### Source data
*** Block opens ***

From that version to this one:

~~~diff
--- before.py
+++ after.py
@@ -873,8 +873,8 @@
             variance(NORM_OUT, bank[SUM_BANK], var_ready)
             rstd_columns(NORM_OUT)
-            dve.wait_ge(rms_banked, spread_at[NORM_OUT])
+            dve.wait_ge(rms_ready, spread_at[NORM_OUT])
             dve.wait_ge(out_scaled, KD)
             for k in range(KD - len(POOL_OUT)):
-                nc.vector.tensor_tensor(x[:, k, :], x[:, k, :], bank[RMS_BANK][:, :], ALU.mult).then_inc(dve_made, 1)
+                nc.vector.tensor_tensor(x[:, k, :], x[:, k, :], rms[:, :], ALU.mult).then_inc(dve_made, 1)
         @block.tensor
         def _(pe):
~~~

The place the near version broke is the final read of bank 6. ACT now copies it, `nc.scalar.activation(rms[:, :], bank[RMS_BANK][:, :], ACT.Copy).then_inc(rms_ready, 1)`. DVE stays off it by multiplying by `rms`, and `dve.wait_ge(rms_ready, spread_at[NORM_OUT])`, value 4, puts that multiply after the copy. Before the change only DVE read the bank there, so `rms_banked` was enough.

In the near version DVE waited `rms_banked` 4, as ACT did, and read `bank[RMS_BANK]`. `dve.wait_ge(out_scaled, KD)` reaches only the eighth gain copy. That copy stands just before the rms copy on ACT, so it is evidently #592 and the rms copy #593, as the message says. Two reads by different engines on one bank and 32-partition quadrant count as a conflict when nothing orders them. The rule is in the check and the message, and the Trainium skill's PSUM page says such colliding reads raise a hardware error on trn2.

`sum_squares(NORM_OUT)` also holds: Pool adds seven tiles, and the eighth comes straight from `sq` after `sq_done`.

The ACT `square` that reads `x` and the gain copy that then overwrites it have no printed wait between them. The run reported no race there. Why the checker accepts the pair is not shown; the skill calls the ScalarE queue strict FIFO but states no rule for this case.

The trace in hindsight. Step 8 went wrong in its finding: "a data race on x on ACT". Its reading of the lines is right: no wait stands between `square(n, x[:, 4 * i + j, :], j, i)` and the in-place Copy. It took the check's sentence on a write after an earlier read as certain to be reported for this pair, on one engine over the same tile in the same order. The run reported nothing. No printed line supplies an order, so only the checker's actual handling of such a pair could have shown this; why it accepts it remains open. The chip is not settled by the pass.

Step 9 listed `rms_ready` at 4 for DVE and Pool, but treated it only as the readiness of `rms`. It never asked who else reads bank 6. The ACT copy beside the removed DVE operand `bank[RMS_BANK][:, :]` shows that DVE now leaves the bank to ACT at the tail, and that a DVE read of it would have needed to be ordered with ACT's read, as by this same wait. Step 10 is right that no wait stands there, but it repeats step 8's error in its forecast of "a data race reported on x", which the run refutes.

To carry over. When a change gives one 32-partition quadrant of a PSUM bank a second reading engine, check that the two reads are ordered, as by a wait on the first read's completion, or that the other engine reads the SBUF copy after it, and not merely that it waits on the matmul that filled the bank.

*** Block closes ***
*** Block opens ***

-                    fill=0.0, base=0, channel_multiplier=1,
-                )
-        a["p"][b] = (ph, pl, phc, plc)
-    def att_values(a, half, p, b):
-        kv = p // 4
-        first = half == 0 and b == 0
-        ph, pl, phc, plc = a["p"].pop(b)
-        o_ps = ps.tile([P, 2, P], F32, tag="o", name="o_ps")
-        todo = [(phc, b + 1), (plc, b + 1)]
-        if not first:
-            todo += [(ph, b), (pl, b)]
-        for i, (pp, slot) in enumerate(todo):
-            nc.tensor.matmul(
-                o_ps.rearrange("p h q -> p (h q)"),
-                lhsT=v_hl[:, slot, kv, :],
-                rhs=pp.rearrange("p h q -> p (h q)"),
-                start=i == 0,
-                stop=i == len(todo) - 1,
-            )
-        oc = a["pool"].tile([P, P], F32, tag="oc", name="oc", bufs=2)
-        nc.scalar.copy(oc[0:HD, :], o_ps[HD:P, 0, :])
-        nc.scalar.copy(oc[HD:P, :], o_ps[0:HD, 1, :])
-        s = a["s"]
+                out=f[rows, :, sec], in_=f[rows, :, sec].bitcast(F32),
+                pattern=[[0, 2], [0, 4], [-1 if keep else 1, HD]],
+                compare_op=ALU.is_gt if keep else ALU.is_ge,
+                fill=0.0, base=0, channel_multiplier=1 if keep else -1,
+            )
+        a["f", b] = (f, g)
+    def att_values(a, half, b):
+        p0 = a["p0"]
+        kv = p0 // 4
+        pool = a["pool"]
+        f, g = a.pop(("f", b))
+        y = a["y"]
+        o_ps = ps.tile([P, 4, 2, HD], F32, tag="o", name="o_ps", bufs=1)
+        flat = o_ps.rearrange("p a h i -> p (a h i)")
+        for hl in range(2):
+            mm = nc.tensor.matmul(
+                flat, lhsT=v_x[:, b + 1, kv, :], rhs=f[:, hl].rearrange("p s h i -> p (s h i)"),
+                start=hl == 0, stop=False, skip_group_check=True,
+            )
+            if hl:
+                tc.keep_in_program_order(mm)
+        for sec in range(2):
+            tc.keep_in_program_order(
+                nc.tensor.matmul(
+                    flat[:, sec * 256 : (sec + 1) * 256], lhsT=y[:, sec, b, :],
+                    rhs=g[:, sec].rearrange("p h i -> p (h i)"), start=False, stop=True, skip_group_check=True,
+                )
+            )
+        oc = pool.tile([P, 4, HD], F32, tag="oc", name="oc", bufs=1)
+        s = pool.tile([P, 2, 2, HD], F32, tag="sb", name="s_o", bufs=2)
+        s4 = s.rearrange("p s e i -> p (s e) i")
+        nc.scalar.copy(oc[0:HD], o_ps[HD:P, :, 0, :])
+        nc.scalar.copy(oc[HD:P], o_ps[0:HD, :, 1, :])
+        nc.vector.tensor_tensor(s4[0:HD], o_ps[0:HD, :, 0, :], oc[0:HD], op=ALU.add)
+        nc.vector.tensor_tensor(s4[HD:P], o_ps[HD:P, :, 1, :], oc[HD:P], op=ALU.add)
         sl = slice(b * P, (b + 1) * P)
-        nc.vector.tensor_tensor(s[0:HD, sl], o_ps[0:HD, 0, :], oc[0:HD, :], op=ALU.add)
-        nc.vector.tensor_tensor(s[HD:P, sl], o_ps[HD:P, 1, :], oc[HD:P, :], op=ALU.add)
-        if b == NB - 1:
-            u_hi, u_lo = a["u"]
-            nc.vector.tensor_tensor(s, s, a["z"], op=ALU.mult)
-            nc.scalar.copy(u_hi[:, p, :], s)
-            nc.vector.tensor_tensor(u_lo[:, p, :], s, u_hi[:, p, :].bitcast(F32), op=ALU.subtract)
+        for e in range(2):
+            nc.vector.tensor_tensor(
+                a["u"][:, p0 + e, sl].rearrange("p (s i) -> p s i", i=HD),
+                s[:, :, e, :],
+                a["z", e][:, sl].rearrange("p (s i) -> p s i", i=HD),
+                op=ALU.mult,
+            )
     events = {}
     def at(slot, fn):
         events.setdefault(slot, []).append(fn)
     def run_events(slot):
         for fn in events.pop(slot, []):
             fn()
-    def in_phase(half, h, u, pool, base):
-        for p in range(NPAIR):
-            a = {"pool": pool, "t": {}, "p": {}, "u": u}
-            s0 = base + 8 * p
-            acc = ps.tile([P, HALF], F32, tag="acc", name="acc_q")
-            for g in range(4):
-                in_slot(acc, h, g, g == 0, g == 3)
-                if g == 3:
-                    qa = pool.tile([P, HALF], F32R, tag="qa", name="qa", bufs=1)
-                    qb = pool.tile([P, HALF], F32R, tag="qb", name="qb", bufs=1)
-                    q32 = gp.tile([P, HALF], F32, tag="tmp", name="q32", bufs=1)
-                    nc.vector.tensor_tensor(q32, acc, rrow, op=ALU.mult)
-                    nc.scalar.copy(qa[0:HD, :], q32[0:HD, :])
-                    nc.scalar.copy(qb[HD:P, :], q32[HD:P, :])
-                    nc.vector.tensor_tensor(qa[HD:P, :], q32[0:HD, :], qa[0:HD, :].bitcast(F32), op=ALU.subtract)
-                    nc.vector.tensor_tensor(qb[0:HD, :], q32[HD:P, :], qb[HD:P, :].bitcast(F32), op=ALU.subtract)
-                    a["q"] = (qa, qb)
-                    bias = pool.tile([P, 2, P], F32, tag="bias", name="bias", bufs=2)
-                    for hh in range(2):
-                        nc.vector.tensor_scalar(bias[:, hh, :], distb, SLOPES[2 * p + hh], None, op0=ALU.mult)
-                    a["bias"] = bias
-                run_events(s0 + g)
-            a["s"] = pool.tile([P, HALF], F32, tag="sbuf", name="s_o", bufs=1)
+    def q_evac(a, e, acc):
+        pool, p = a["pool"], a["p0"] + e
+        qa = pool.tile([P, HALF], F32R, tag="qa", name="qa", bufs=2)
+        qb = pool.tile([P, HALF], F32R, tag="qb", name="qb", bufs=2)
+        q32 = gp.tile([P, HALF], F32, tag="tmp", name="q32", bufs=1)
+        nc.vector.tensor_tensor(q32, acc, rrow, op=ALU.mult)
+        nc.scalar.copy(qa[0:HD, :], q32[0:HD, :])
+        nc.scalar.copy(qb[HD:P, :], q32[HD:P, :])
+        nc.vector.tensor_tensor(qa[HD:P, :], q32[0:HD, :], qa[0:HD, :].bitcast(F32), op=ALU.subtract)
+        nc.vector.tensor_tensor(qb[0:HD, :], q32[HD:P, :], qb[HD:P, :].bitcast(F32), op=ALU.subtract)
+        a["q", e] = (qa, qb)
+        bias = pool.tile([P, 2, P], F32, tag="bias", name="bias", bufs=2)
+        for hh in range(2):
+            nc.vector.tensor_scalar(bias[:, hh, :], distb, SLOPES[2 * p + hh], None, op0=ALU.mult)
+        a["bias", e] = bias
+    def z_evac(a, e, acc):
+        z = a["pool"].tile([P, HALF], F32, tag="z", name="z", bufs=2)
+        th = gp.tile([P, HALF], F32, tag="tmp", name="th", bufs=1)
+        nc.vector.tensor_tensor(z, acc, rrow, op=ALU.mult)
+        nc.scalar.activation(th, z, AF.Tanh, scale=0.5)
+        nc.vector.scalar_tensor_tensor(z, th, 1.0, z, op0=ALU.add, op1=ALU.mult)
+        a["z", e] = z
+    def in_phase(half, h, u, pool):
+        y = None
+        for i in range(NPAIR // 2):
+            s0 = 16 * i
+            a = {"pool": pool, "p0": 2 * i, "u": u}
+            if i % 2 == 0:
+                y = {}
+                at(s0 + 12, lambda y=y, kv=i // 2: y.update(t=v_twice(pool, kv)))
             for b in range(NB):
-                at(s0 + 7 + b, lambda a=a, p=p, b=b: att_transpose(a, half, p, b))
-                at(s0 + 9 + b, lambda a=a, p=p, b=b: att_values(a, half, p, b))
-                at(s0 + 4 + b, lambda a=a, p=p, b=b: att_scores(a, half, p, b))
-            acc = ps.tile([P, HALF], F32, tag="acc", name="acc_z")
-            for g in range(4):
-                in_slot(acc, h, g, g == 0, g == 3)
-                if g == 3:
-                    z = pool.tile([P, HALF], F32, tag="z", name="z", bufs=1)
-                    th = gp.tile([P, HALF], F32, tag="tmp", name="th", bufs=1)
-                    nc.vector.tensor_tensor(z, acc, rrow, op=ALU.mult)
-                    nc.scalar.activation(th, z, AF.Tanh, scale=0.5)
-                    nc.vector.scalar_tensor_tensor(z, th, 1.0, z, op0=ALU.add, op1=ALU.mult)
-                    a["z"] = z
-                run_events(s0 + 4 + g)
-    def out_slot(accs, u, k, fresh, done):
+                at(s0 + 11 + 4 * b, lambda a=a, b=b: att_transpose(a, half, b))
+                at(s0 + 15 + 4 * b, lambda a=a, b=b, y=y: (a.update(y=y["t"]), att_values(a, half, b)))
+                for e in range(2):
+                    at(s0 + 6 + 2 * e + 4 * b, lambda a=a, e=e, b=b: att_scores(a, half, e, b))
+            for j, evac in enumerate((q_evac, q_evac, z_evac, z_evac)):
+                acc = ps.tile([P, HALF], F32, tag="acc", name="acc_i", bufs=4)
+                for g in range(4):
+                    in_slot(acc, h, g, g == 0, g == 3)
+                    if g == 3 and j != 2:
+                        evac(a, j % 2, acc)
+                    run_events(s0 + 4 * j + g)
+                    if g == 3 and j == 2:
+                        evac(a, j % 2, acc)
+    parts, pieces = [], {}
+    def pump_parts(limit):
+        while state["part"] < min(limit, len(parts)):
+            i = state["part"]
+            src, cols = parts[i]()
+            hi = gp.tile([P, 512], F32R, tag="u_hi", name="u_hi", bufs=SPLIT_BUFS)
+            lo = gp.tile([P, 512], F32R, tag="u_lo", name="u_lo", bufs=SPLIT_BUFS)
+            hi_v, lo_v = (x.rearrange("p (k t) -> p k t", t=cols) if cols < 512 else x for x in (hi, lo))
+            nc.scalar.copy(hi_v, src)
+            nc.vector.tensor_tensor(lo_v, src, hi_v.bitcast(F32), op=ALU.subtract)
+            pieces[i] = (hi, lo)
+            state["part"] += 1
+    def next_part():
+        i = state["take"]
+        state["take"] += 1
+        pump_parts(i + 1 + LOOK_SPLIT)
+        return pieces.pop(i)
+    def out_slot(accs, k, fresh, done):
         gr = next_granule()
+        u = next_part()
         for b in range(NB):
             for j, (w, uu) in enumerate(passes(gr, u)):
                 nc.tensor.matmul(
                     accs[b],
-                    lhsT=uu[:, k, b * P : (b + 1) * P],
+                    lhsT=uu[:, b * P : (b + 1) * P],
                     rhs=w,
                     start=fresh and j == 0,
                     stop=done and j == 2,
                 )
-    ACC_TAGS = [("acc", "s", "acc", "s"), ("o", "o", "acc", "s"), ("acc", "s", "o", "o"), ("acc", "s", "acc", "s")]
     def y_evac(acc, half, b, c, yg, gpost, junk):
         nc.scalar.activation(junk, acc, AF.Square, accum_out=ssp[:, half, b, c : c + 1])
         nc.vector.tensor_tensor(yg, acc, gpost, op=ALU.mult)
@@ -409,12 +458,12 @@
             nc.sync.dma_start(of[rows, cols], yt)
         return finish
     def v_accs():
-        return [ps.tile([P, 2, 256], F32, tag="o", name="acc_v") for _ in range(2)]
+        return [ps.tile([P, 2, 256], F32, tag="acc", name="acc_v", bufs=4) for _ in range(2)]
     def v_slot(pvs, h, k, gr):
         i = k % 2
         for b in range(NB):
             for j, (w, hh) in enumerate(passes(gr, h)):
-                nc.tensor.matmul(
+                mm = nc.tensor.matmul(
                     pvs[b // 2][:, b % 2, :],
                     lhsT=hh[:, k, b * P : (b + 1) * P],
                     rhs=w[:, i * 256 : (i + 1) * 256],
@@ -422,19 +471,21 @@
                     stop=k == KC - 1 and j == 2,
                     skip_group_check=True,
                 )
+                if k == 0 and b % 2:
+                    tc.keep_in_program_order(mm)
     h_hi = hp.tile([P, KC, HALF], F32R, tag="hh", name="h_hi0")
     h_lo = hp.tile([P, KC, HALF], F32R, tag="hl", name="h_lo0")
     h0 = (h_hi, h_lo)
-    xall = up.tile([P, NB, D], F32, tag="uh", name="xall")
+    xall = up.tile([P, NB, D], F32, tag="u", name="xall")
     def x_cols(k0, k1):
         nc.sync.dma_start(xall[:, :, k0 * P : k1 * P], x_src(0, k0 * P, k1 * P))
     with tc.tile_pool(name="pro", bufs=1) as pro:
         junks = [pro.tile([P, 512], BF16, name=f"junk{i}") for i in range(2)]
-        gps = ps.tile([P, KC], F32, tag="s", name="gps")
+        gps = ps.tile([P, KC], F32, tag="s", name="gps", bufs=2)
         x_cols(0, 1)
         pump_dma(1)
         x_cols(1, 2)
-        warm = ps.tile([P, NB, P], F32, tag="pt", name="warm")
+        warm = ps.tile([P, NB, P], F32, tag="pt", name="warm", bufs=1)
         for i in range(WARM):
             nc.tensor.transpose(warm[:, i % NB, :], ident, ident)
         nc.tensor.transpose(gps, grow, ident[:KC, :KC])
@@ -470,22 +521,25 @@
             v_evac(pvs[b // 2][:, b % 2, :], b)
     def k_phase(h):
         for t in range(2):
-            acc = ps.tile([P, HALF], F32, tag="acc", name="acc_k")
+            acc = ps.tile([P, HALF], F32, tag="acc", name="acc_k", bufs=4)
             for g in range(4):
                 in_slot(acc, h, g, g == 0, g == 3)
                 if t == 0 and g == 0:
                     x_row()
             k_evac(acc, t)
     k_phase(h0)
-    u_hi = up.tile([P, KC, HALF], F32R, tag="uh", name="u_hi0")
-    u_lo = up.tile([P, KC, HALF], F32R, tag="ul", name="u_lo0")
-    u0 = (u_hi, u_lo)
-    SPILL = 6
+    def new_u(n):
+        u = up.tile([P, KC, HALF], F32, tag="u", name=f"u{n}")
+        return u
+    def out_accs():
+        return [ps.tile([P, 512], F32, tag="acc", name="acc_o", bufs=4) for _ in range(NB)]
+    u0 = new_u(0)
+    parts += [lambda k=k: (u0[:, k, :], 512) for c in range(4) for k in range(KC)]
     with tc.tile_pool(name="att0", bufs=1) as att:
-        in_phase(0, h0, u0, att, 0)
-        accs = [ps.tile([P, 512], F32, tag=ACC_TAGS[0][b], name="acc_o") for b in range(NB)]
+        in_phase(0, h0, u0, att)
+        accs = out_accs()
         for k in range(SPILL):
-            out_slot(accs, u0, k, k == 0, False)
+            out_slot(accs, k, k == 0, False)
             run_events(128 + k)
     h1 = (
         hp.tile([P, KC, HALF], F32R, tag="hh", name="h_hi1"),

*** Block closes ***

### The problem
If a line in the data above holds the string "rrow", copy it.

### Response area
-                    nc.vector.tensor_tensor(q32, acc, rrow, op=ALU.mult)
+        nc.vector.tensor_tensor(q32, acc, rrow, op=ALU.mult)
+        nc.vector.tensor_tensor(z, acc, rrow, op=ALU.mult)
-                    nc.vector.tensor_tensor(z, acc, rrow, op=ALU.mult)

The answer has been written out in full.